- Exercise
Here are the records. Write out exactly the lines between the one holding "o = _rmsnorm(o, hgrn_onorm[i].reshape(HG_HEADS, HG_DV))" and the one holding "pooled = _causal_multiscale_pool(u)", inclusive.

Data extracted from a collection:
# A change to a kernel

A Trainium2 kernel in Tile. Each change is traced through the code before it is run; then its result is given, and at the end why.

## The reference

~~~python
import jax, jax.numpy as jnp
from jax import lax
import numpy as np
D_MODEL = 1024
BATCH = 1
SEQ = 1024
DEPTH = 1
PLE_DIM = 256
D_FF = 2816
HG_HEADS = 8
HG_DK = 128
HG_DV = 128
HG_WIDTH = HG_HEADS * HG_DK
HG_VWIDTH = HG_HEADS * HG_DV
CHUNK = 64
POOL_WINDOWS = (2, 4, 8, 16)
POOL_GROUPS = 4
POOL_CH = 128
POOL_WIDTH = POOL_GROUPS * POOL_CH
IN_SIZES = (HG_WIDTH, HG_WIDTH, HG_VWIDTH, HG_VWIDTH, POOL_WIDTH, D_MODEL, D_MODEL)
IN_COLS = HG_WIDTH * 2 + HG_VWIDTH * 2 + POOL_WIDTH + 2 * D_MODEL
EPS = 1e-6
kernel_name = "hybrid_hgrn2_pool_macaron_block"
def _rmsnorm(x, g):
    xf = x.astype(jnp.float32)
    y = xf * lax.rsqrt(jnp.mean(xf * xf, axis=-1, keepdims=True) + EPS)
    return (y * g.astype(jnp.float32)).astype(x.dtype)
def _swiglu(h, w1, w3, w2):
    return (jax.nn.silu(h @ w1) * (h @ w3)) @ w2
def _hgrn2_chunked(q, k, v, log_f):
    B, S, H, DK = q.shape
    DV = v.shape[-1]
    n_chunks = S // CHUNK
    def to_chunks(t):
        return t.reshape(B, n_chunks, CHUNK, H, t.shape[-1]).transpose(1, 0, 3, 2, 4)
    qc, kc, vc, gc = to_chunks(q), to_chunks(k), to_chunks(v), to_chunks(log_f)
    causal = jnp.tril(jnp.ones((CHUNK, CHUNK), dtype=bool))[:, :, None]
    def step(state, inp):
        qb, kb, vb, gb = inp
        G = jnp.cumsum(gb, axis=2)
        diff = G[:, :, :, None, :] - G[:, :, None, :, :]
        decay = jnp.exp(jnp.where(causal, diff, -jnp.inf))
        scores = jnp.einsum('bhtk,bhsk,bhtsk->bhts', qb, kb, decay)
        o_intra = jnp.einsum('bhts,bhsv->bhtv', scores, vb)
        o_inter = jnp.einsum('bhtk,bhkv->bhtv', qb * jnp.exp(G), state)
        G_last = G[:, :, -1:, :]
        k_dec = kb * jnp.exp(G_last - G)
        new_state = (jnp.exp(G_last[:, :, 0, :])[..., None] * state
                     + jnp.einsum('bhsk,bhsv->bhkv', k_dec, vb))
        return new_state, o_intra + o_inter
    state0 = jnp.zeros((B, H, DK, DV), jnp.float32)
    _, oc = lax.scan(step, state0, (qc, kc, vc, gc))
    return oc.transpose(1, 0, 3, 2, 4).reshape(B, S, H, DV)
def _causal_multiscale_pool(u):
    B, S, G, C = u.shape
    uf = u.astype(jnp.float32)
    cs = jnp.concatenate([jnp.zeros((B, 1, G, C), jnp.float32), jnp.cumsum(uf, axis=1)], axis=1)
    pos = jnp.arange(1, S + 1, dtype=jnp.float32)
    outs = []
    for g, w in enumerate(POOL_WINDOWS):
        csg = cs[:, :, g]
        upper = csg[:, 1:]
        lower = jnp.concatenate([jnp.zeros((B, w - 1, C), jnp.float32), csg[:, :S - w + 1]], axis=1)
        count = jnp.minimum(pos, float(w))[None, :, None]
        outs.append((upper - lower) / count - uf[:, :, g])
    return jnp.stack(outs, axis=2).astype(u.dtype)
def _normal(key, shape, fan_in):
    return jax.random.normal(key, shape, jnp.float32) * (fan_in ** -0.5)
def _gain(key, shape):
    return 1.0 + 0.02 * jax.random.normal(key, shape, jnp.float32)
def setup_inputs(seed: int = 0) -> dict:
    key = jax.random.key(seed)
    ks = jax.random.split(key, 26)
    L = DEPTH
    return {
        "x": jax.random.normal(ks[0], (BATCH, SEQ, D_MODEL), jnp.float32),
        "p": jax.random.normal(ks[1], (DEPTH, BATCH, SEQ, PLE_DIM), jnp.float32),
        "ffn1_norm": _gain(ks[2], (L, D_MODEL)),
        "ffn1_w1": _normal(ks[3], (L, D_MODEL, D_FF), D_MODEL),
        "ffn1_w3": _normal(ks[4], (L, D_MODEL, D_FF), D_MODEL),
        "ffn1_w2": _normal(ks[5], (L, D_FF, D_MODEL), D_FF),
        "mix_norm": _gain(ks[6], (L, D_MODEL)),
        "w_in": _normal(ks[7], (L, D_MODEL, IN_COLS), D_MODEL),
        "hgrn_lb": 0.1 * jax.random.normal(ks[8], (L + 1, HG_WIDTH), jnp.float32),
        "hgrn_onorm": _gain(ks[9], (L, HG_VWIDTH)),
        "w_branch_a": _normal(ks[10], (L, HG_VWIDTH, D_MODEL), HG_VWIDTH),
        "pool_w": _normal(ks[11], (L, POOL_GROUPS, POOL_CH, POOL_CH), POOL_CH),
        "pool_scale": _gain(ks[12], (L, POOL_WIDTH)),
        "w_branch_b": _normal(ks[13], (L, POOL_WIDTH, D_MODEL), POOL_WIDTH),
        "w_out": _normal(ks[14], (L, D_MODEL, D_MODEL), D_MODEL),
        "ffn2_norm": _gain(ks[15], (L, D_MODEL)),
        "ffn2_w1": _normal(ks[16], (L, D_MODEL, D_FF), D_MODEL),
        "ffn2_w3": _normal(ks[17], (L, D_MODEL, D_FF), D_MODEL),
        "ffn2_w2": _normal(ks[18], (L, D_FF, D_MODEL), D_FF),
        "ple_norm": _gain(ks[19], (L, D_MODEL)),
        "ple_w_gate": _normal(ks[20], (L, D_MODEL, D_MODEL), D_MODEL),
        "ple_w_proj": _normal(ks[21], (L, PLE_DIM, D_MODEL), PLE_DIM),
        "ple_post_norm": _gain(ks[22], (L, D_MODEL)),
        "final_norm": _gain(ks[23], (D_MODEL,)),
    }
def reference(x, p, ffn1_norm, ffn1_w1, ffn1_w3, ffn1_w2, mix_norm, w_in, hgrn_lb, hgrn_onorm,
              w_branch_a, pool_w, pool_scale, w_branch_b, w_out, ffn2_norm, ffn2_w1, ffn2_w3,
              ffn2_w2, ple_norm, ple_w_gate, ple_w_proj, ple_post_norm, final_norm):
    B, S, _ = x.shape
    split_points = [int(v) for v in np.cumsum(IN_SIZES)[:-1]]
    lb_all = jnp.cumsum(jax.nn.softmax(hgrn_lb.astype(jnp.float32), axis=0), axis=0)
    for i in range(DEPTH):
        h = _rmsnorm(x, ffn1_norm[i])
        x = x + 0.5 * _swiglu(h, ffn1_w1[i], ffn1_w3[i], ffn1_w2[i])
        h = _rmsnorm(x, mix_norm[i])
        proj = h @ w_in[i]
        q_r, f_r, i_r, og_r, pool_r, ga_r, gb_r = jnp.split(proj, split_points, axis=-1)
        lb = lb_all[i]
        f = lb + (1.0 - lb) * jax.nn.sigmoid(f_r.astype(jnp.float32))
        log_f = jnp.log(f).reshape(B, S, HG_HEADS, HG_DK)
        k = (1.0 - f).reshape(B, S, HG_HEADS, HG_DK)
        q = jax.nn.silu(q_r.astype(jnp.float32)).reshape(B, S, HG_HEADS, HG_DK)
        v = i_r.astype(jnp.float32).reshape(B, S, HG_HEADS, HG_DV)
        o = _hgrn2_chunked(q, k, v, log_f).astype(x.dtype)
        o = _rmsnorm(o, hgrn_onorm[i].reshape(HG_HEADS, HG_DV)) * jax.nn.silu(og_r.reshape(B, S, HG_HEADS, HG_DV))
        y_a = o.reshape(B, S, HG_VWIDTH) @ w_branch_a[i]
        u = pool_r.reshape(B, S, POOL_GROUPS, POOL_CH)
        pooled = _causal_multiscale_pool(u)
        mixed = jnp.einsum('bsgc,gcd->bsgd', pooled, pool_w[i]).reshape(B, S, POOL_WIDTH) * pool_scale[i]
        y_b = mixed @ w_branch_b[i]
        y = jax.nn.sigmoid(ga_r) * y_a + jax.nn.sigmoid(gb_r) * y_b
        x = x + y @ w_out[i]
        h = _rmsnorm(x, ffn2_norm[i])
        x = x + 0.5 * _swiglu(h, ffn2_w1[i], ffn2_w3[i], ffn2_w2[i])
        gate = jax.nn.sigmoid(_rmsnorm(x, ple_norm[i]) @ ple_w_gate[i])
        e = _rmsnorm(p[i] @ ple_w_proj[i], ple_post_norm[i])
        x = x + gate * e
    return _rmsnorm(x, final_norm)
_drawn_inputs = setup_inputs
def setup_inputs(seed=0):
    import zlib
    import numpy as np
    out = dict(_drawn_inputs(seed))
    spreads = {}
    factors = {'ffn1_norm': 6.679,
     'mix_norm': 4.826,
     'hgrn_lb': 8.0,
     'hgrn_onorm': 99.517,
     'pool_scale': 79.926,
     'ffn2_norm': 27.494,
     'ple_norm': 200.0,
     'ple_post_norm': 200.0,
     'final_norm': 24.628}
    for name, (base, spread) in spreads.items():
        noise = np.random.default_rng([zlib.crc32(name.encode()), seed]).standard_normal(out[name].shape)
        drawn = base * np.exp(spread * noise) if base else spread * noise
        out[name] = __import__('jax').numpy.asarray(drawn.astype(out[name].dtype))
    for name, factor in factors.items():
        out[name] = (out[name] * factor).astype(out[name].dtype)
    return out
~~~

- Written solution
        o = _rmsnorm(o, hgrn_onorm[i].reshape(HG_HEADS, HG_DV)) * jax.nn.silu(og_r.reshape(B, S, HG_HEADS, HG_DV))
        y_a = o.reshape(B, S, HG_VWIDTH) @ w_branch_a[i]
        u = pool_r.reshape(B, S, POOL_GROUPS, POOL_CH)
        pooled = _causal_multiscale_pool(u)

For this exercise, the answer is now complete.